- [Exercise aim] For each line below that includes the string "signal", show the whole line.

- [Given data]
=-=-=

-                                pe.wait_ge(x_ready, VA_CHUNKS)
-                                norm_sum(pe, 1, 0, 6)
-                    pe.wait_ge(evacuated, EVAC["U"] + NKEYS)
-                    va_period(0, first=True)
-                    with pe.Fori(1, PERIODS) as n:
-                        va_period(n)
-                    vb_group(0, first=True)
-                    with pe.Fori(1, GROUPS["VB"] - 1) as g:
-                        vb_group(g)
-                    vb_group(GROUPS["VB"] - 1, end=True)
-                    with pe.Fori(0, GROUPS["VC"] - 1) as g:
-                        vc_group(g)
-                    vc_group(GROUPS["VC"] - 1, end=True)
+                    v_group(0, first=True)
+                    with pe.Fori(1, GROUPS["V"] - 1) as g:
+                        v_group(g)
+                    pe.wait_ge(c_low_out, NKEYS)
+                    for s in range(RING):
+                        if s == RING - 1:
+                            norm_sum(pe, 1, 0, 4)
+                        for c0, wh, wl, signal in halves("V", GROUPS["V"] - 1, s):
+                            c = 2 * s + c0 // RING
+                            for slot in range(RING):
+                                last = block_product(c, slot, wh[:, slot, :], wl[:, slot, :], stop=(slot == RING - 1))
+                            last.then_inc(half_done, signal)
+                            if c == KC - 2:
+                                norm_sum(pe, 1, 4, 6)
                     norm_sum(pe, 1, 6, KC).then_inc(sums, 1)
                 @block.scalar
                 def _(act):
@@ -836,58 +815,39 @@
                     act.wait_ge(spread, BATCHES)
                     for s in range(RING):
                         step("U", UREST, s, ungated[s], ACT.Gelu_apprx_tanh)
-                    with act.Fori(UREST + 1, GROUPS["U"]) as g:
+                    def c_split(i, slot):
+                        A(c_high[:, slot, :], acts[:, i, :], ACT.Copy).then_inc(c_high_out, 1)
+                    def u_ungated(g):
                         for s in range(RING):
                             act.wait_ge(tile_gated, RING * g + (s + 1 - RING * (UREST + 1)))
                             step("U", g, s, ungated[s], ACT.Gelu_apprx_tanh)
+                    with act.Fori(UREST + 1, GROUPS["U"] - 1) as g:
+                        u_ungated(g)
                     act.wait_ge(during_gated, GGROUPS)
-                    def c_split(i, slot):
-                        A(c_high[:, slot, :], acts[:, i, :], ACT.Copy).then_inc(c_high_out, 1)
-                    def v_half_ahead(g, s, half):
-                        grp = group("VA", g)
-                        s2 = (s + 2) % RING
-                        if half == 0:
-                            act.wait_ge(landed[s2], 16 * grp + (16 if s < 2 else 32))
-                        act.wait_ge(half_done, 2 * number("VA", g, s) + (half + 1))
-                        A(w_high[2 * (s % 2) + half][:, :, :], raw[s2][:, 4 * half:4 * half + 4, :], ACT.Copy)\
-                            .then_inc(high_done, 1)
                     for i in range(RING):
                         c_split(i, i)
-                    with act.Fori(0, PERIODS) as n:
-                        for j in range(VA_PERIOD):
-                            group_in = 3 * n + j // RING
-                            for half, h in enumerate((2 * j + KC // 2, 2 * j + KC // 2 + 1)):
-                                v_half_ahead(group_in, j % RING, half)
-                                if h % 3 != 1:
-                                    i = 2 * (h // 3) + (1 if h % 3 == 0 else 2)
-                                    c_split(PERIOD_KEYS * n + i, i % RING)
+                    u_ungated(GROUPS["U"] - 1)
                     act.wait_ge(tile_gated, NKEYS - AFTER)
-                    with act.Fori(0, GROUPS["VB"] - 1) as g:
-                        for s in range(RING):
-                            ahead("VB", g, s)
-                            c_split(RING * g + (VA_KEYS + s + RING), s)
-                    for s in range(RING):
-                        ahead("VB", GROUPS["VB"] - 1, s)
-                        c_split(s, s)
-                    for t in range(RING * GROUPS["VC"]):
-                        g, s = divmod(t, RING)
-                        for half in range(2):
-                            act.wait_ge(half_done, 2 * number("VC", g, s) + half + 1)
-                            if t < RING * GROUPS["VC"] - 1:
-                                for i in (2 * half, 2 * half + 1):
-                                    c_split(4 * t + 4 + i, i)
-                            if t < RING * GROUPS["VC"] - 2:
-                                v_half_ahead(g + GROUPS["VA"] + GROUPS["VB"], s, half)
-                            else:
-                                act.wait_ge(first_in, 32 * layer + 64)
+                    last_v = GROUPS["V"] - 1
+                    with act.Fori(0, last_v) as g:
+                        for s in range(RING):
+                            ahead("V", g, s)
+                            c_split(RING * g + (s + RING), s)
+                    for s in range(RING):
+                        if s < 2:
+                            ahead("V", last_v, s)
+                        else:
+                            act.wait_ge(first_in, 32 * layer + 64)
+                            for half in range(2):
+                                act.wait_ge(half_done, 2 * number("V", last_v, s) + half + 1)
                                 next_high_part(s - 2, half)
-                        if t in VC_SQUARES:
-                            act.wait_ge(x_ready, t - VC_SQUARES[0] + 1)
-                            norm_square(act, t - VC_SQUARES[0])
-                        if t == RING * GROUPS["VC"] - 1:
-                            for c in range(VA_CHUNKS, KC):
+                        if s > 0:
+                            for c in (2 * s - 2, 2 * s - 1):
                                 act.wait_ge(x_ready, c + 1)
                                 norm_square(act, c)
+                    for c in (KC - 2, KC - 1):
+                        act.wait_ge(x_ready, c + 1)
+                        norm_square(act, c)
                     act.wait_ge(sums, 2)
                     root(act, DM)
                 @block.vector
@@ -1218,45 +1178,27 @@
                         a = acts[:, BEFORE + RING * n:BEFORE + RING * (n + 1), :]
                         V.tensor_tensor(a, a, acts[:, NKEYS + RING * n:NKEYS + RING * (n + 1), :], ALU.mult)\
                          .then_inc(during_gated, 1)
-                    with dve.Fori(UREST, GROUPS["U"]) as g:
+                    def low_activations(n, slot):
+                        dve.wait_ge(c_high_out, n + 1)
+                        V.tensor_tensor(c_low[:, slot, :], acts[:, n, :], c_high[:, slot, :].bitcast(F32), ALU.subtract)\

=-=-=

- [Result of the exercise]
+                        for c0, wh, wl, signal in halves("V", GROUPS["V"] - 1, s):
+                            last.then_inc(half_done, signal)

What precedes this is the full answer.